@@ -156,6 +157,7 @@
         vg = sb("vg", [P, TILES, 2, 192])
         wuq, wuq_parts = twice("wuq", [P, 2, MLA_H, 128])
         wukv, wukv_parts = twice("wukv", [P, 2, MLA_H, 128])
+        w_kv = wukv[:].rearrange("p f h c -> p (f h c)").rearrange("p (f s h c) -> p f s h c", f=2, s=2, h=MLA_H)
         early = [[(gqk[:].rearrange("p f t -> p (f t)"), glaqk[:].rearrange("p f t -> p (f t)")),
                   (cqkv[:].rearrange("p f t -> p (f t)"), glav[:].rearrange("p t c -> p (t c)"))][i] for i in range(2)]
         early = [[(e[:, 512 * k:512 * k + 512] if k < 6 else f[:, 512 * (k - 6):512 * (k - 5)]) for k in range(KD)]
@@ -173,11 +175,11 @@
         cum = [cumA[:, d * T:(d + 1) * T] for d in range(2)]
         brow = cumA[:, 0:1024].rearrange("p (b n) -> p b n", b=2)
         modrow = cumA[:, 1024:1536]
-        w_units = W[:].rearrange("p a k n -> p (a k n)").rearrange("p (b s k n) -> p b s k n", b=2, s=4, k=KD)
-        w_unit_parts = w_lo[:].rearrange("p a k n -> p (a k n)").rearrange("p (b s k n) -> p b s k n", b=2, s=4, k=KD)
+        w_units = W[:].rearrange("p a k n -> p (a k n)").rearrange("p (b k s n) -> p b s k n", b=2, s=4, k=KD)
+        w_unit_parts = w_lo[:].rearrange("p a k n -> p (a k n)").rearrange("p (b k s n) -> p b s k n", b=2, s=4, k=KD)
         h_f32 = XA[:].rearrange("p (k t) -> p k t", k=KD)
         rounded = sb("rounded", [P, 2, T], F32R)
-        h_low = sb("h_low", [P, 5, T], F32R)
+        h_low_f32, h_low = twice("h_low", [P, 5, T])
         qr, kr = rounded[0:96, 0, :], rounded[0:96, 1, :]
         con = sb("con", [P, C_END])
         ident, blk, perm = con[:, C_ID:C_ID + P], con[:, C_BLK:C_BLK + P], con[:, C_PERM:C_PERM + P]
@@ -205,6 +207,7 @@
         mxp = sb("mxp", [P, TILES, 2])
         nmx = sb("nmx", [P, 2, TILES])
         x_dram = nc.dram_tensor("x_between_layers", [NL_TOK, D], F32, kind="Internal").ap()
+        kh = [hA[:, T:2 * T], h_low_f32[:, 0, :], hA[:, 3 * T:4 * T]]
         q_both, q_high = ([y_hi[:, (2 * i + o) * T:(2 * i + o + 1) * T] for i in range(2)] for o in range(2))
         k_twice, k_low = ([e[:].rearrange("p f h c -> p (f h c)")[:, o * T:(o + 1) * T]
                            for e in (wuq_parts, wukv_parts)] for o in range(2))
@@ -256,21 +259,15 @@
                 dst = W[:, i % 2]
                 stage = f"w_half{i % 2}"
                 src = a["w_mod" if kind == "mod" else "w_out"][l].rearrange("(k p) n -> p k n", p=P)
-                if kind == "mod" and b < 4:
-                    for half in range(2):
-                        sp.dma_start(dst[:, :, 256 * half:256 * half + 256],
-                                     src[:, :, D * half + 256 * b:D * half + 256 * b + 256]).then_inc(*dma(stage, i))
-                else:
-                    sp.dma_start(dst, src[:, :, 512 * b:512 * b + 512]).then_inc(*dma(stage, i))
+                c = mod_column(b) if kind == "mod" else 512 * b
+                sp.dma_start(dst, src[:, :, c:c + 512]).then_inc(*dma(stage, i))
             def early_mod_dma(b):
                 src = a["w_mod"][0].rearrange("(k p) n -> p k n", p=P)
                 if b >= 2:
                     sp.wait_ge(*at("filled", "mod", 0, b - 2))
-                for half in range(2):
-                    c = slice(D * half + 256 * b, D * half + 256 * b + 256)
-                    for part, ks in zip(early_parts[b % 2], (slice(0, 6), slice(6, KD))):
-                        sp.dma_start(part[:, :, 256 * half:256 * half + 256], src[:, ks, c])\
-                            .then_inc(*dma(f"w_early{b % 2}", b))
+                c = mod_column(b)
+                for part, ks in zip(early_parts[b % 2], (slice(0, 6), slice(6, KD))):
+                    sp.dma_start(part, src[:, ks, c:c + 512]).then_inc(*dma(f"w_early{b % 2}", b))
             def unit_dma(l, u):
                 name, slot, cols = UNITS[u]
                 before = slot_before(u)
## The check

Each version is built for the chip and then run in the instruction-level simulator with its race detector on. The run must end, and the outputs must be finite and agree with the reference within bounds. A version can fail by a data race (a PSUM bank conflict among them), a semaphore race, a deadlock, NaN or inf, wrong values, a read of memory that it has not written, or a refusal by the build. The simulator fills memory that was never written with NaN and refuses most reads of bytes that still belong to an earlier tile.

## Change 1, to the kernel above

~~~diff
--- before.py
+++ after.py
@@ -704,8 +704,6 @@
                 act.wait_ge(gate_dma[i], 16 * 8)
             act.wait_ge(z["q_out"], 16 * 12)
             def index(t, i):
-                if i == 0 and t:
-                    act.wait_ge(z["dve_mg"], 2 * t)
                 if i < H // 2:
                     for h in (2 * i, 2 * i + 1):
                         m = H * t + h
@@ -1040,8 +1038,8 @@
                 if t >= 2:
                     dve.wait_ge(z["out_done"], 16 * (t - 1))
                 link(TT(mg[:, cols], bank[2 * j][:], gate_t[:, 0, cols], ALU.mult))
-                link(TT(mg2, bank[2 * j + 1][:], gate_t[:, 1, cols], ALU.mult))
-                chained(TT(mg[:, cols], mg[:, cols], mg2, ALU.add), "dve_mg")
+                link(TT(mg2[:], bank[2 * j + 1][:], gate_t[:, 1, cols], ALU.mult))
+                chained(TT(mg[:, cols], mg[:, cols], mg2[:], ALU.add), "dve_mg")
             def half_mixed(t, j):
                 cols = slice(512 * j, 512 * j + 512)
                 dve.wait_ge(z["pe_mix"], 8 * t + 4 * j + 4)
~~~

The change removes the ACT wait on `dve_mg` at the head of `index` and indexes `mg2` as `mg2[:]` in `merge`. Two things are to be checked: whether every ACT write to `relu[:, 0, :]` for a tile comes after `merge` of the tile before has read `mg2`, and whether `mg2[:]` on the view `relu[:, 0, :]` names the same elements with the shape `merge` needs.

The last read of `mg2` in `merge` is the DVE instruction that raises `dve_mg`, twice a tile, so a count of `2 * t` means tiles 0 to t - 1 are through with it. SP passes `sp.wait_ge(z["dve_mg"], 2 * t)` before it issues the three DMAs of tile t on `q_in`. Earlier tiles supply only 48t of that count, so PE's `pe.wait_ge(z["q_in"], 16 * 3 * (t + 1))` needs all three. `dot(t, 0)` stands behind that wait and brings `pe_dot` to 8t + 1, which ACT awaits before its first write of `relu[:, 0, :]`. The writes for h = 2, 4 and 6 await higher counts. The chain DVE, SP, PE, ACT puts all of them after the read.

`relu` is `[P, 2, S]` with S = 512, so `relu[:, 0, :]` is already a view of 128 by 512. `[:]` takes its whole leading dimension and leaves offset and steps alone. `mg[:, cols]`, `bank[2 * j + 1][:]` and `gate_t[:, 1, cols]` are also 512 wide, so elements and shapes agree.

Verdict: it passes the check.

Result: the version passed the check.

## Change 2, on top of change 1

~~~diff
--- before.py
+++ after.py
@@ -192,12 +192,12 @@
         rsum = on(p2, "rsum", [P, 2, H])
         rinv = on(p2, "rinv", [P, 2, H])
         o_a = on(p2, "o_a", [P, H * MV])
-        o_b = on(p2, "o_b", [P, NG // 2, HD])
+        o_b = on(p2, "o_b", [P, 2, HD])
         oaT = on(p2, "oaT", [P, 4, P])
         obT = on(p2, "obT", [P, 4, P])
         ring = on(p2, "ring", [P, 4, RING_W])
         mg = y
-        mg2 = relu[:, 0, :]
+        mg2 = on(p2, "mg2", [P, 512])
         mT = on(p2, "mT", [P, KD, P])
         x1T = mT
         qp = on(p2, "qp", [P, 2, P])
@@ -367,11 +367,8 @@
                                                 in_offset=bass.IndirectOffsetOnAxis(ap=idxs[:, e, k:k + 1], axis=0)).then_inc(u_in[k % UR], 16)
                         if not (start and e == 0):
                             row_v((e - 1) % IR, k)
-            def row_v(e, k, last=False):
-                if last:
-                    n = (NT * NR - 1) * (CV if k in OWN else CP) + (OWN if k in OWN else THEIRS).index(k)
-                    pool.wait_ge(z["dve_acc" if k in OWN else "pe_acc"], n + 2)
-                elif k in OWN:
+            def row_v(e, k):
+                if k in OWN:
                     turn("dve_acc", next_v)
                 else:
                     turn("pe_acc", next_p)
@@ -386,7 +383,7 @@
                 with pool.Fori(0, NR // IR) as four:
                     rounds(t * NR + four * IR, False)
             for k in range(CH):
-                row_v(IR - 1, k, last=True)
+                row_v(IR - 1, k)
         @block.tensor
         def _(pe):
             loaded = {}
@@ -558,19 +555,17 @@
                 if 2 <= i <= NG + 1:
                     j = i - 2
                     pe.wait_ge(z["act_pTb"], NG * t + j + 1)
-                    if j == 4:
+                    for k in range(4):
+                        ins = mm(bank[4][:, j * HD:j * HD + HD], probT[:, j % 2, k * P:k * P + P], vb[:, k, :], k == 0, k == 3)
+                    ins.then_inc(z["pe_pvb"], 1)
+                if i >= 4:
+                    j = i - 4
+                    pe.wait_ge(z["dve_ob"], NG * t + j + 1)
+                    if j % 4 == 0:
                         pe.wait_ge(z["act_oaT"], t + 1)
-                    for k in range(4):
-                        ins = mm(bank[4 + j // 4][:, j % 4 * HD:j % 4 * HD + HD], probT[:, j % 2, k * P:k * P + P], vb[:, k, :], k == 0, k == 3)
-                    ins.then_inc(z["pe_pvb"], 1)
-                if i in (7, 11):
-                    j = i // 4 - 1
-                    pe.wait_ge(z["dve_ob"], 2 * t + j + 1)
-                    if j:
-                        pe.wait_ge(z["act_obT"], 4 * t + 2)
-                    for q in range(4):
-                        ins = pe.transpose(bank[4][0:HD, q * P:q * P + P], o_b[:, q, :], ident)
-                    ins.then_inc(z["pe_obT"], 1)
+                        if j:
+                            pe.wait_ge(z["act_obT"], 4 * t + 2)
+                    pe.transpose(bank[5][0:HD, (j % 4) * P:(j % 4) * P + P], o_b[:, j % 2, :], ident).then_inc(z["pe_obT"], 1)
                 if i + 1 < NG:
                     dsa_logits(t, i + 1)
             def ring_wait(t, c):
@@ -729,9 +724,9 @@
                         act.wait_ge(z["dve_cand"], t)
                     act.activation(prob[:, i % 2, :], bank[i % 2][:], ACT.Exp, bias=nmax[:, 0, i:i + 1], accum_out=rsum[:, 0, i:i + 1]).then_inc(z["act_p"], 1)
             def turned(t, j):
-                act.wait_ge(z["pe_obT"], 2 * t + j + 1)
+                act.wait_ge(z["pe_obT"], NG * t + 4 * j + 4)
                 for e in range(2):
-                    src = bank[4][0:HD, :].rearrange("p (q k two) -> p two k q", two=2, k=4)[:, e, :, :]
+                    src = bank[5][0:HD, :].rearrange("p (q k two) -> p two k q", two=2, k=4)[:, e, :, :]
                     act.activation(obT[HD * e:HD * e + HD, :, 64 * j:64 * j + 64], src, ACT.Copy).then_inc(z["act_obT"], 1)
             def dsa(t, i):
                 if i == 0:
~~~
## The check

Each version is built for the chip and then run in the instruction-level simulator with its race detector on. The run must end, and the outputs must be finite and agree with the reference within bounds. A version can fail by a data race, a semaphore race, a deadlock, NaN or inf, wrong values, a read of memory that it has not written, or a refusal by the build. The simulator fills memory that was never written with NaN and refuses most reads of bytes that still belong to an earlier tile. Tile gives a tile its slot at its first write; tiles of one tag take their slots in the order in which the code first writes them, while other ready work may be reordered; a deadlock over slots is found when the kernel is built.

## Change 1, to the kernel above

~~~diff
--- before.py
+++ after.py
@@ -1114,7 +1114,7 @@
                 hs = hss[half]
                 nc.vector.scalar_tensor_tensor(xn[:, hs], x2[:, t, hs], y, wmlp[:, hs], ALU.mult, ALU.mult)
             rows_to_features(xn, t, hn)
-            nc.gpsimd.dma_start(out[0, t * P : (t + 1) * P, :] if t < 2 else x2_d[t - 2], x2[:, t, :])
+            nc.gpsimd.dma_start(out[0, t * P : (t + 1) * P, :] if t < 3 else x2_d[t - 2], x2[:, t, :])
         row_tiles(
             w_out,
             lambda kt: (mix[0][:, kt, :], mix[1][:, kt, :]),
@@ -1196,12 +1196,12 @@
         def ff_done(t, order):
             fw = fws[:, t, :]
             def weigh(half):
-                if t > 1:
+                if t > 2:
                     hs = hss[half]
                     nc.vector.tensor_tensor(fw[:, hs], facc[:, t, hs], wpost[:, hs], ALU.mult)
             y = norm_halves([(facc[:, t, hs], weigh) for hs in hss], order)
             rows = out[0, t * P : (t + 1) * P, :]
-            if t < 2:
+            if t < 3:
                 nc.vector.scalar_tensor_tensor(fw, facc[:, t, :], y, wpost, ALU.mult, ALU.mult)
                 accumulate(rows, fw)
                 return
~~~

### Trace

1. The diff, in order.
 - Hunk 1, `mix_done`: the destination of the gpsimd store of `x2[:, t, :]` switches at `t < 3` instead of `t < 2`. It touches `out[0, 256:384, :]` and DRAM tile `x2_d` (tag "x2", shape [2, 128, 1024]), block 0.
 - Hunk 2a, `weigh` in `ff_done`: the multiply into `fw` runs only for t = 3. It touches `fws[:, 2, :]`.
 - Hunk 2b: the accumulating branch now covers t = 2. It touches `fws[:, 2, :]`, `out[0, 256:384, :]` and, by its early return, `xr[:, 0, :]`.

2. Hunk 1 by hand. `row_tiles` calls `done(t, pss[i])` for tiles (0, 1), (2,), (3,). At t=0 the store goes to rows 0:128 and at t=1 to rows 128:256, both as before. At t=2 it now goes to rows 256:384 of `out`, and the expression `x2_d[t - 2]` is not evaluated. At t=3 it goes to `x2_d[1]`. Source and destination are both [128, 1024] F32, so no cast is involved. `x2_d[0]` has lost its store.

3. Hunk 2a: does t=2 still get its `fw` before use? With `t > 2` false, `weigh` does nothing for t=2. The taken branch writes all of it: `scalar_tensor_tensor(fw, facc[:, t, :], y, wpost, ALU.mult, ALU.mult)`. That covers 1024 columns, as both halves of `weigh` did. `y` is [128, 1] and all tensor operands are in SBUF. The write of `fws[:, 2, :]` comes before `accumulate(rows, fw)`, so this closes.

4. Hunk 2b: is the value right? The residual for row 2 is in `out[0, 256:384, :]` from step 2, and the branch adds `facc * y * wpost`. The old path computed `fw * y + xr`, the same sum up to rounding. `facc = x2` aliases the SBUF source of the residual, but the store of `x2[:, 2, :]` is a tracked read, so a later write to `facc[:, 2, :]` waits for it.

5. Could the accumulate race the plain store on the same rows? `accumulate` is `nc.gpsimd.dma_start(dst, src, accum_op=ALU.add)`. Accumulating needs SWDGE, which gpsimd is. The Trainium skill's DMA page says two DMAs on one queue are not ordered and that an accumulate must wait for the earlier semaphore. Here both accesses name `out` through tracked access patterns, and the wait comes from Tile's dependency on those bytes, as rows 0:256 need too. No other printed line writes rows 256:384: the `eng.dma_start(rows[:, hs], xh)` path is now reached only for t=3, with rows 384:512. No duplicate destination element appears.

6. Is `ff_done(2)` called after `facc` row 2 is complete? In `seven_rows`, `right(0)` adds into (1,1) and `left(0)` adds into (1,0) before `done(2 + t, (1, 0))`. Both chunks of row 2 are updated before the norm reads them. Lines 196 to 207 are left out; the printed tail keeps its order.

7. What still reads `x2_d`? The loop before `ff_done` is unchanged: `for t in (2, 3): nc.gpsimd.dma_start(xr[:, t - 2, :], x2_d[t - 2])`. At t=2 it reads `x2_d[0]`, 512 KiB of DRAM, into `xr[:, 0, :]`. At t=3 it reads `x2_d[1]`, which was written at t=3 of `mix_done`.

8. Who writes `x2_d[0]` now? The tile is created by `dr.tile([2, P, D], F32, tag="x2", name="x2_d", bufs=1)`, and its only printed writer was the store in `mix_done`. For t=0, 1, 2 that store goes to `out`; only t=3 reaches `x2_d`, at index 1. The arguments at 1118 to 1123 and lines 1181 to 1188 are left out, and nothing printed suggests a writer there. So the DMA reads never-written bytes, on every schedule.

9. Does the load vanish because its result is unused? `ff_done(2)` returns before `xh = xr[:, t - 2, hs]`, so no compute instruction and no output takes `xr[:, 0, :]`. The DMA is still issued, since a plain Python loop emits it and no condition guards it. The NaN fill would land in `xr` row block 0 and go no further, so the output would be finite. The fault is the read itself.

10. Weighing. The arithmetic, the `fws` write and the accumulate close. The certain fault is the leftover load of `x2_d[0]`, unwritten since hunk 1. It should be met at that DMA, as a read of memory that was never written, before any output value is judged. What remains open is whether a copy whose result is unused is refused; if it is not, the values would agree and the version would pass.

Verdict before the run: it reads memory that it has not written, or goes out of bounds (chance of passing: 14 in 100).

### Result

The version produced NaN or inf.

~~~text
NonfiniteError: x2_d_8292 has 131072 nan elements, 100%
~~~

+++++

Instructions for the task:
Tally the lines of the material in which the word "chained" appears. Output the count alone.

Output for this task:
2